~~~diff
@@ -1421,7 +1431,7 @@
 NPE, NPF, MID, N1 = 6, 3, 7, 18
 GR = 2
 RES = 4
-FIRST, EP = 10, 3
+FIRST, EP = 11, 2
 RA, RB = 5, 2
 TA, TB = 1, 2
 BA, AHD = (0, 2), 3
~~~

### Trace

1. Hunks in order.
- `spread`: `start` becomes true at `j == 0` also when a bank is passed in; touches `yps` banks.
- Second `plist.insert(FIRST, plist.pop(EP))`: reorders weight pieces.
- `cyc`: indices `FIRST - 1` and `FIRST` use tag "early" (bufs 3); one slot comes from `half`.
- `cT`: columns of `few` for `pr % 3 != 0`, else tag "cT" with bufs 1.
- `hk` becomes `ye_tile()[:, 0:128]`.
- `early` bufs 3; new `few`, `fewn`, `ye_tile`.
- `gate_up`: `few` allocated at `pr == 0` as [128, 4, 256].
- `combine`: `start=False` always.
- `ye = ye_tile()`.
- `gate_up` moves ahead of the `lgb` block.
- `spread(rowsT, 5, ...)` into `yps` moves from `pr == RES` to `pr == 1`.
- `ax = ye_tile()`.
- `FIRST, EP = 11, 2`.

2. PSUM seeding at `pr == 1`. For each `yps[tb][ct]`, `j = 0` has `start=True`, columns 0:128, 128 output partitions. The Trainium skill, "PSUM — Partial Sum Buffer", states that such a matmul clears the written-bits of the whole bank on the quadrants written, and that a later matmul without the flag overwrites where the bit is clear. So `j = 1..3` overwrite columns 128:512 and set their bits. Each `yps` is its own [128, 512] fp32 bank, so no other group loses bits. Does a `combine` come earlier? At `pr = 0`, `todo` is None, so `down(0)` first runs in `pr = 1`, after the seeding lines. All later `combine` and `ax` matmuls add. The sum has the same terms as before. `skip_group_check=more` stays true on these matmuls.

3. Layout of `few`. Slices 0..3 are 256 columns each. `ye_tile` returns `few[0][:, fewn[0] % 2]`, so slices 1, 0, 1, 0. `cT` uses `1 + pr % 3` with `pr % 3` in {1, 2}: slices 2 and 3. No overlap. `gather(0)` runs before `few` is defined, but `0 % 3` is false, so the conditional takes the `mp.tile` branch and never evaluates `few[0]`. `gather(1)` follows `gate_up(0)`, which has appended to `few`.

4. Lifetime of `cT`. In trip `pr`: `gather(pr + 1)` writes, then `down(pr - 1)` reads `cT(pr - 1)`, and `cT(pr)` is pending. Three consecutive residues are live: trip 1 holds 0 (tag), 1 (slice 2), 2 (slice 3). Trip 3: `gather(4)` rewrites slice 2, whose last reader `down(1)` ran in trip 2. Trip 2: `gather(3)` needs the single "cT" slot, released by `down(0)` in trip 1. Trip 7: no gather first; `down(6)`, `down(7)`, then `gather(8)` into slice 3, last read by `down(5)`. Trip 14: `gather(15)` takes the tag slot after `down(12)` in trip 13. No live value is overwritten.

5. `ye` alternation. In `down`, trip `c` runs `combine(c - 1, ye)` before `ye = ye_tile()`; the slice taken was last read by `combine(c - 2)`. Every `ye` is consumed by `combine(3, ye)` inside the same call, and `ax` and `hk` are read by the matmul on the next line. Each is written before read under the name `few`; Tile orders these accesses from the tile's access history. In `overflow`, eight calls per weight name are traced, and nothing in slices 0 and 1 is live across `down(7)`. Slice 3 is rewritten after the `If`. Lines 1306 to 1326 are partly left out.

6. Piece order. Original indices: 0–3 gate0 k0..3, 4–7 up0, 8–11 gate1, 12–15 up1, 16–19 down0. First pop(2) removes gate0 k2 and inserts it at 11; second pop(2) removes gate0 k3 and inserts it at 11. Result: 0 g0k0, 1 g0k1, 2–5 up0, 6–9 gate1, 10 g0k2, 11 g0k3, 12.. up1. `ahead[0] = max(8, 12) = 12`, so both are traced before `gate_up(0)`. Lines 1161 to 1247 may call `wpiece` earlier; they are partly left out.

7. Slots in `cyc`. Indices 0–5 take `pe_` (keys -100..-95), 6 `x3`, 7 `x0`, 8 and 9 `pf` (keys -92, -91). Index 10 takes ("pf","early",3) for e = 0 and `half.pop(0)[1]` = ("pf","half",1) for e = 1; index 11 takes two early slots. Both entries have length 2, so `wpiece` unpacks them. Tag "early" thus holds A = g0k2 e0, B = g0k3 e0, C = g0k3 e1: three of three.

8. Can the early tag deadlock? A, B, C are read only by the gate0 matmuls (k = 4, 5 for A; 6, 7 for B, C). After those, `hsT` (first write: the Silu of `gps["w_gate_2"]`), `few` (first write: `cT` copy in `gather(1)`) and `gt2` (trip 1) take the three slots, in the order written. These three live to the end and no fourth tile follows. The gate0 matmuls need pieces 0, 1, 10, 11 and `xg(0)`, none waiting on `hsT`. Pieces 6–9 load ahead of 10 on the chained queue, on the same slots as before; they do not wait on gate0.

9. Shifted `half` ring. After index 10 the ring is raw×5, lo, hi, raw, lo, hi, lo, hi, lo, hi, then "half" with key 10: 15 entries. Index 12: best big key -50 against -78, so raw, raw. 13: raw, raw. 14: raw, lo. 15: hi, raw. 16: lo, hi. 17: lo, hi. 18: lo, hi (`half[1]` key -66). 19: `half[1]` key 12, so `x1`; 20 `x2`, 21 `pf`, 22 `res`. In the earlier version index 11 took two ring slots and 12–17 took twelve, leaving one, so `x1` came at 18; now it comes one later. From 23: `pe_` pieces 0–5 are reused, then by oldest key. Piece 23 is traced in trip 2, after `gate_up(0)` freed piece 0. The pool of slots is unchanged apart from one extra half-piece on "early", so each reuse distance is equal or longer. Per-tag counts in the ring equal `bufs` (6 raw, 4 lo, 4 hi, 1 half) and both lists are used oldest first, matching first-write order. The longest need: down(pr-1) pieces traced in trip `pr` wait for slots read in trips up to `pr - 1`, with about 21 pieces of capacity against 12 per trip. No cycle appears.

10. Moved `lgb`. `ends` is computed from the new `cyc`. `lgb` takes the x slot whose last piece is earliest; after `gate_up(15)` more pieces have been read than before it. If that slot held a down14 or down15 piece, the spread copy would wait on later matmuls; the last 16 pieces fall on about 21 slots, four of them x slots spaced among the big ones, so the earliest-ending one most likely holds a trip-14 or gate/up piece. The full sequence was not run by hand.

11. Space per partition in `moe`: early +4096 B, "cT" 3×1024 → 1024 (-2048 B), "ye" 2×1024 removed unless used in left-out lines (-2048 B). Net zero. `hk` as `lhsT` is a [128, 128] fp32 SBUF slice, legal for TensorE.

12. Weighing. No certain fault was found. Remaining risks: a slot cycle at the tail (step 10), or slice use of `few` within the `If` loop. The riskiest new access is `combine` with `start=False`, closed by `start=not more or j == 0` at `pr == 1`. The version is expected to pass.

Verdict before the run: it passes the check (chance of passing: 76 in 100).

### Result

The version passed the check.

### Exercise description
Nothing in the entries may be left out; each line is to be output exactly.

### Exercise output
~~~diff
@@ -1421,7 +1431,7 @@
 NPE, NPF, MID, N1 = 6, 3, 7, 18
 GR = 2
 RES = 4
-FIRST, EP = 10, 3
+FIRST, EP = 11, 2
 RA, RB = 5, 2
 TA, TB = 1, 2
 BA, AHD = (0, 2), 3
~~~

### Trace

1. Hunks in order.
- `spread`: `start` becomes true at `j == 0` also when a bank is passed in; touches `yps` banks.
- Second `plist.insert(FIRST, plist.pop(EP))`: reorders weight pieces.
- `cyc`: indices `FIRST - 1` and `FIRST` use tag "early" (bufs 3); one slot comes from `half`.
- `cT`: columns of `few` for `pr % 3 != 0`, else tag "cT" with bufs 1.
- `hk` becomes `ye_tile()[:, 0:128]`.
- `early` bufs 3; new `few`, `fewn`, `ye_tile`.
- `gate_up`: `few` allocated at `pr == 0` as [128, 4, 256].
- `combine`: `start=False` always.
- `ye = ye_tile()`.
- `gate_up` moves ahead of the `lgb` block.
- `spread(rowsT, 5, ...)` into `yps` moves from `pr == RES` to `pr == 1`.
- `ax = ye_tile()`.
- `FIRST, EP = 11, 2`.

2. PSUM seeding at `pr == 1`. For each `yps[tb][ct]`, `j = 0` has `start=True`, columns 0:128, 128 output partitions. The Trainium skill, "PSUM — Partial Sum Buffer", states that such a matmul clears the written-bits of the whole bank on the quadrants written, and that a later matmul without the flag overwrites where the bit is clear. So `j = 1..3` overwrite columns 128:512 and set their bits. Each `yps` is its own [128, 512] fp32 bank, so no other group loses bits. Does a `combine` come earlier? At `pr = 0`, `todo` is None, so `down(0)` first runs in `pr = 1`, after the seeding lines. All later `combine` and `ax` matmuls add. The sum has the same terms as before. `skip_group_check=more` stays true on these matmuls.

3. Layout of `few`. Slices 0..3 are 256 columns each. `ye_tile` returns `few[0][:, fewn[0] % 2]`, so slices 1, 0, 1, 0. `cT` uses `1 + pr % 3` with `pr % 3` in {1, 2}: slices 2 and 3. No overlap. `gather(0)` runs before `few` is defined, but `0 % 3` is false, so the conditional takes the `mp.tile` branch and never evaluates `few[0]`. `gather(1)` follows `gate_up(0)`, which has appended to `few`.

4. Lifetime of `cT`. In trip `pr`: `gather(pr + 1)` writes, then `down(pr - 1)` reads `cT(pr - 1)`, and `cT(pr)` is pending. Three consecutive residues are live: trip 1 holds 0 (tag), 1 (slice 2), 2 (slice 3). Trip 3: `gather(4)` rewrites slice 2, whose last reader `down(1)` ran in trip 2. Trip 2: `gather(3)` needs the single "cT" slot, released by `down(0)` in trip 1. Trip 7: no gather first; `down(6)`, `down(7)`, then `gather(8)` into slice 3, last read by `down(5)`. Trip 14: `gather(15)` takes the tag slot after `down(12)` in trip 13. No live value is overwritten.

5. `ye` alternation. In `down`, trip `c` runs `combine(c - 1, ye)` before `ye = ye_tile()`; the slice taken was last read by `combine(c - 2)`. Every `ye` is consumed by `combine(3, ye)` inside the same call, and `ax` and `hk` are read by the matmul on the next line. Each is written before read under the name `few`; Tile orders these accesses from the tile's access history. In `overflow`, eight calls per weight name are traced, and nothing in slices 0 and 1 is live across `down(7)`. Slice 3 is rewritten after the `If`. Lines 1306 to 1326 are partly left out.

6. Piece order. Original indices: 0–3 gate0 k0..3, 4–7 up0, 8–11 gate1, 12–15 up1, 16–19 down0. First pop(2) removes gate0 k2 and inserts it at 11; second pop(2) removes gate0 k3 and inserts it at 11. Result: 0 g0k0, 1 g0k1, 2–5 up0, 6–9 gate1, 10 g0k2, 11 g0k3, 12.. up1. `ahead[0] = max(8, 12) = 12`, so both are traced before `gate_up(0)`. Lines 1161 to 1247 may call `wpiece` earlier; they are partly left out.

7. Slots in `cyc`. Indices 0–5 take `pe_` (keys -100..-95), 6 `x3`, 7 `x0`, 8 and 9 `pf` (keys -92, -91). Index 10 takes ("pf","early",3) for e = 0 and `half.pop(0)[1]` = ("pf","half",1) for e = 1; index 11 takes two early slots. Both entries have length 2, so `wpiece` unpacks them. Tag "early" thus holds A = g0k2 e0, B = g0k3 e0, C = g0k3 e1: three of three.

8. Can the early tag deadlock? A, B, C are read only by the gate0 matmuls (k = 4, 5 for A; 6, 7 for B, C). After those, `hsT` (first write: the Silu of `gps["w_gate_2"]`), `few` (first write: `cT` copy in `gather(1)`) and `gt2` (trip 1) take the three slots, in the order written. These three live to the end and no fourth tile follows. The gate0 matmuls need pieces 0, 1, 10, 11 and `xg(0)`, none waiting on `hsT`. Pieces 6–9 load ahead of 10 on the chained queue, on the same slots as before; they do not wait on gate0.

9. Shifted `half` ring. After index 10 the ring is raw×5, lo, hi, raw, lo, hi, lo, hi, lo, hi, then "half" with key 10: 15 entries. Index 12: best big key -50 against -78, so raw, raw. 13: raw, raw. 14: raw, lo. 15: hi, raw. 16: lo, hi. 17: lo, hi. 18: lo, hi (`half[1]` key -66). 19: `half[1]` key 12, so `x1`; 20 `x2`, 21 `pf`, 22 `res`. In the earlier version index 11 took two ring slots and 12–17 took twelve, leaving one, so `x1` came at 18; now it comes one later. From 23: `pe_` pieces 0–5 are reused, then by oldest key. Piece 23 is traced in trip 2, after `gate_up(0)` freed piece 0. The pool of slots is unchanged apart from one extra half-piece on "early", so each reuse distance is equal or longer. Per-tag counts in the ring equal `bufs` (6 raw, 4 lo, 4 hi, 1 half) and both lists are used oldest first, matching first-write order. The longest need: down(pr-1) pieces traced in trip `pr` wait for slots read in trips up to `pr - 1`, with about 21 pieces of capacity against 12 per trip. No cycle appears.

10. Moved `lgb`. `ends` is computed from the new `cyc`. `lgb` takes the x slot whose last piece is earliest; after `gate_up(15)` more pieces have been read than before it. If that slot held a down14 or down15 piece, the spread copy would wait on later matmuls; the last 16 pieces fall on about 21 slots, four of them x slots spaced among the big ones, so the earliest-ending one most likely holds a trip-14 or gate/up piece. The full sequence was not run by hand.

11. Space per partition in `moe`: early +4096 B, "cT" 3×1024 → 1024 (-2048 B), "ye" 2×1024 removed unless used in left-out lines (-2048 B). Net zero. `hk` as `lhsT` is a [128, 128] fp32 SBUF slice, legal for TensorE.

12. Weighing. No certain fault was found. Remaining risks: a slot cycle at the tail (step 10), or slice use of `few` within the `If` loop. The riskiest new access is `combine` with `start=False`, closed by `start=not more or j == 0` at `pr == 1`. The version is expected to pass.

Verdict before the run: it passes the check (chance of passing: 76 in 100).

### Result

The version passed the check.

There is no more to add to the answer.